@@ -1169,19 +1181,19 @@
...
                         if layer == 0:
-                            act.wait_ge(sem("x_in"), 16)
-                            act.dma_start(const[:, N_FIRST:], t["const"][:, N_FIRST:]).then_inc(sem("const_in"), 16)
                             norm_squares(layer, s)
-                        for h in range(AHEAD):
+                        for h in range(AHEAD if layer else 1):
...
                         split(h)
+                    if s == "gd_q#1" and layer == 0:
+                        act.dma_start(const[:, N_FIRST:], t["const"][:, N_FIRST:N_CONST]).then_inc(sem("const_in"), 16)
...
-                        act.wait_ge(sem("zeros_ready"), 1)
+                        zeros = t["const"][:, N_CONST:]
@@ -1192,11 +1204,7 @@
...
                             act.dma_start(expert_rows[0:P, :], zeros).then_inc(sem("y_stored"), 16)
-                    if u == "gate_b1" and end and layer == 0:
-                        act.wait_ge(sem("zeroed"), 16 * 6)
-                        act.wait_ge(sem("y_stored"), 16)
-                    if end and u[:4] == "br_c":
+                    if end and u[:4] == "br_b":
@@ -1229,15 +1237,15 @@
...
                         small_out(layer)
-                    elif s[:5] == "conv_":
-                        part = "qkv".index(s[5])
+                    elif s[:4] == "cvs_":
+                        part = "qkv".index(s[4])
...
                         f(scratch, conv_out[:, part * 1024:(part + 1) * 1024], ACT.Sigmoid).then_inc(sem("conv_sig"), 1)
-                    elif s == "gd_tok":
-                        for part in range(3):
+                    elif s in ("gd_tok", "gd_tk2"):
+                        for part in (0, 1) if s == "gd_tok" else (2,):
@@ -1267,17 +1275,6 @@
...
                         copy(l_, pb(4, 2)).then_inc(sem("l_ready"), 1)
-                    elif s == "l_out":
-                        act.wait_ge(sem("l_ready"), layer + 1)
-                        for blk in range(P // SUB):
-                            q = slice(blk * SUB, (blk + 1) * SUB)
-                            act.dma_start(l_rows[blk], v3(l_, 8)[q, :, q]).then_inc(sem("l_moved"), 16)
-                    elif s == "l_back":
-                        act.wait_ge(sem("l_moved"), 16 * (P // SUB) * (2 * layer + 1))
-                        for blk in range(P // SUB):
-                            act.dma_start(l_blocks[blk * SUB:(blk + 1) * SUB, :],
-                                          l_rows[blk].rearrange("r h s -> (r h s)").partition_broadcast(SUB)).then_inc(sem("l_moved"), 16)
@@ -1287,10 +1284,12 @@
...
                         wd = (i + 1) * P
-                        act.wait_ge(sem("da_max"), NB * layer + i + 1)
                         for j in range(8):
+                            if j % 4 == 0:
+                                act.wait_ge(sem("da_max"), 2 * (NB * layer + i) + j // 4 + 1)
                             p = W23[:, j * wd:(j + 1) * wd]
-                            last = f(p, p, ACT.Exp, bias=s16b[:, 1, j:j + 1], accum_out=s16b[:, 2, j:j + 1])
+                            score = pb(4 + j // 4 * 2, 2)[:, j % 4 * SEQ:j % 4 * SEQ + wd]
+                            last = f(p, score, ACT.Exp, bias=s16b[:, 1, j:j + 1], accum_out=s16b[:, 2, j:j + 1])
+---+
• Instructions for the task
Reproduce all the records. Keep them exact, please.

• Solved problem
@@ -1169,19 +1181,19 @@
...
                         if layer == 0:
-                            act.wait_ge(sem("x_in"), 16)
-                            act.dma_start(const[:, N_FIRST:], t["const"][:, N_FIRST:]).then_inc(sem("const_in"), 16)
                             norm_squares(layer, s)
-                        for h in range(AHEAD):
+                        for h in range(AHEAD if layer else 1):
...
                         split(h)
+                    if s == "gd_q#1" and layer == 0:
+                        act.dma_start(const[:, N_FIRST:], t["const"][:, N_FIRST:N_CONST]).then_inc(sem("const_in"), 16)
...
-                        act.wait_ge(sem("zeros_ready"), 1)
+                        zeros = t["const"][:, N_CONST:]
@@ -1192,11 +1204,7 @@
...
                             act.dma_start(expert_rows[0:P, :], zeros).then_inc(sem("y_stored"), 16)
-                    if u == "gate_b1" and end and layer == 0:
-                        act.wait_ge(sem("zeroed"), 16 * 6)
-                        act.wait_ge(sem("y_stored"), 16)
-                    if end and u[:4] == "br_c":
+                    if end and u[:4] == "br_b":
@@ -1229,15 +1237,15 @@
...
                         small_out(layer)
-                    elif s[:5] == "conv_":
-                        part = "qkv".index(s[5])
+                    elif s[:4] == "cvs_":
+                        part = "qkv".index(s[4])
...
                         f(scratch, conv_out[:, part * 1024:(part + 1) * 1024], ACT.Sigmoid).then_inc(sem("conv_sig"), 1)
-                    elif s == "gd_tok":
-                        for part in range(3):
+                    elif s in ("gd_tok", "gd_tk2"):
+                        for part in (0, 1) if s == "gd_tok" else (2,):
@@ -1267,17 +1275,6 @@
...
                         copy(l_, pb(4, 2)).then_inc(sem("l_ready"), 1)
-                    elif s == "l_out":
-                        act.wait_ge(sem("l_ready"), layer + 1)
-                        for blk in range(P // SUB):
-                            q = slice(blk * SUB, (blk + 1) * SUB)
-                            act.dma_start(l_rows[blk], v3(l_, 8)[q, :, q]).then_inc(sem("l_moved"), 16)
-                    elif s == "l_back":
-                        act.wait_ge(sem("l_moved"), 16 * (P // SUB) * (2 * layer + 1))
-                        for blk in range(P // SUB):
-                            act.dma_start(l_blocks[blk * SUB:(blk + 1) * SUB, :],
-                                          l_rows[blk].rearrange("r h s -> (r h s)").partition_broadcast(SUB)).then_inc(sem("l_moved"), 16)
@@ -1287,10 +1284,12 @@
...
                         wd = (i + 1) * P
-                        act.wait_ge(sem("da_max"), NB * layer + i + 1)
                         for j in range(8):
+                            if j % 4 == 0:
+                                act.wait_ge(sem("da_max"), 2 * (NB * layer + i) + j // 4 + 1)
                             p = W23[:, j * wd:(j + 1) * wd]
-                            last = f(p, p, ACT.Exp, bias=s16b[:, 1, j:j + 1], accum_out=s16b[:, 2, j:j + 1])
+                            score = pb(4 + j // 4 * 2, 2)[:, j % 4 * SEQ:j % 4 * SEQ + wd]
+                            last = f(p, score, ACT.Exp, bias=s16b[:, 1, j:j + 1], accum_out=s16b[:, 2, j:j + 1])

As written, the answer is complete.